======== Material to process

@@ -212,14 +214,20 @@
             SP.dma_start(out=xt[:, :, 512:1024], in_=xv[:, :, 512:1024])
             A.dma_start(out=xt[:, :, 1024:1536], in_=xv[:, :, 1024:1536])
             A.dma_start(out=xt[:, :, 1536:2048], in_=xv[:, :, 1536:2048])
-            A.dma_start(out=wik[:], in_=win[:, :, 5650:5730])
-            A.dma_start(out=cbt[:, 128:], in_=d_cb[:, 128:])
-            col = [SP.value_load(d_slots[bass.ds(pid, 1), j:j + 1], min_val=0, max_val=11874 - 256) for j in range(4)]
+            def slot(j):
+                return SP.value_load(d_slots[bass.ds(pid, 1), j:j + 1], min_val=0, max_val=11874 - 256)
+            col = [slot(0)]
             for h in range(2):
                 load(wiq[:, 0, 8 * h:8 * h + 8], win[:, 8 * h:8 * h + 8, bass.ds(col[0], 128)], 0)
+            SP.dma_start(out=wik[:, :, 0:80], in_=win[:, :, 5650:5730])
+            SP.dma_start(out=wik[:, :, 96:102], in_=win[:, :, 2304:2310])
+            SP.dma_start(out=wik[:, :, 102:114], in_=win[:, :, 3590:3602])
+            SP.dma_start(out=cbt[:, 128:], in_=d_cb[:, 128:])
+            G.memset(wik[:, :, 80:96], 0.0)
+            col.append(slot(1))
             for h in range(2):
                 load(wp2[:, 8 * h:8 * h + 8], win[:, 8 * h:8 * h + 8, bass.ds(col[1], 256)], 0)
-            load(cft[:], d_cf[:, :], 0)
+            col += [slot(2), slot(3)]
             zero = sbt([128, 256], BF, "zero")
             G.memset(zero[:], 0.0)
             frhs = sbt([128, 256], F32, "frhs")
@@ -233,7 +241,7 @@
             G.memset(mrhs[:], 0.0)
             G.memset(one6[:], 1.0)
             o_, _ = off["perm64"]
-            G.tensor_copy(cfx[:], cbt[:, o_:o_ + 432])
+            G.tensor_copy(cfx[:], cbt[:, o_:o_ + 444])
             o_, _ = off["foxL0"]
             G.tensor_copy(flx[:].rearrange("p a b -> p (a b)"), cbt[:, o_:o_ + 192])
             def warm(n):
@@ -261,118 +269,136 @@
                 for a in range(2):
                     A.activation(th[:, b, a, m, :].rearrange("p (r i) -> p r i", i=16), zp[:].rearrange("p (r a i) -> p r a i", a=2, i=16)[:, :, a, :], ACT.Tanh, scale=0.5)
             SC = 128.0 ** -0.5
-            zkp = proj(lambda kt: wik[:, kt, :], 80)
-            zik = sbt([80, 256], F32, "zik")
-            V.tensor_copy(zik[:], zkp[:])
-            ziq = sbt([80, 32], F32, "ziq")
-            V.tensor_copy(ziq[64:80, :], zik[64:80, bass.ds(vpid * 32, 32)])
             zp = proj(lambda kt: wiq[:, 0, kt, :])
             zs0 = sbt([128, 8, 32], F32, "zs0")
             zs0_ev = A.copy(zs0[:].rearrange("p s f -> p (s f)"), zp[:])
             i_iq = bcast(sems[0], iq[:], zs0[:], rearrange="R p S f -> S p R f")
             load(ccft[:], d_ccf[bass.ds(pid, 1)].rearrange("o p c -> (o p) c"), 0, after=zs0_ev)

================

• Prompt: Looking back over the data above, restate word for word the lines that begin at the line with "return SP.value_load(d_slots[bass.ds(pid, 1), j:j" and end at the line with "in_=win[:, :, 3590:3602])", inclusive.

• Response area:
+                return SP.value_load(d_slots[bass.ds(pid, 1), j:j + 1], min_val=0, max_val=11874 - 256)
+            col = [slot(0)]
             for h in range(2):
                 load(wiq[:, 0, 8 * h:8 * h + 8], win[:, 8 * h:8 * h + 8, bass.ds(col[0], 128)], 0)
+            SP.dma_start(out=wik[:, :, 0:80], in_=win[:, :, 5650:5730])
+            SP.dma_start(out=wik[:, :, 96:102], in_=win[:, :, 2304:2310])
+            SP.dma_start(out=wik[:, :, 102:114], in_=win[:, :, 3590:3602])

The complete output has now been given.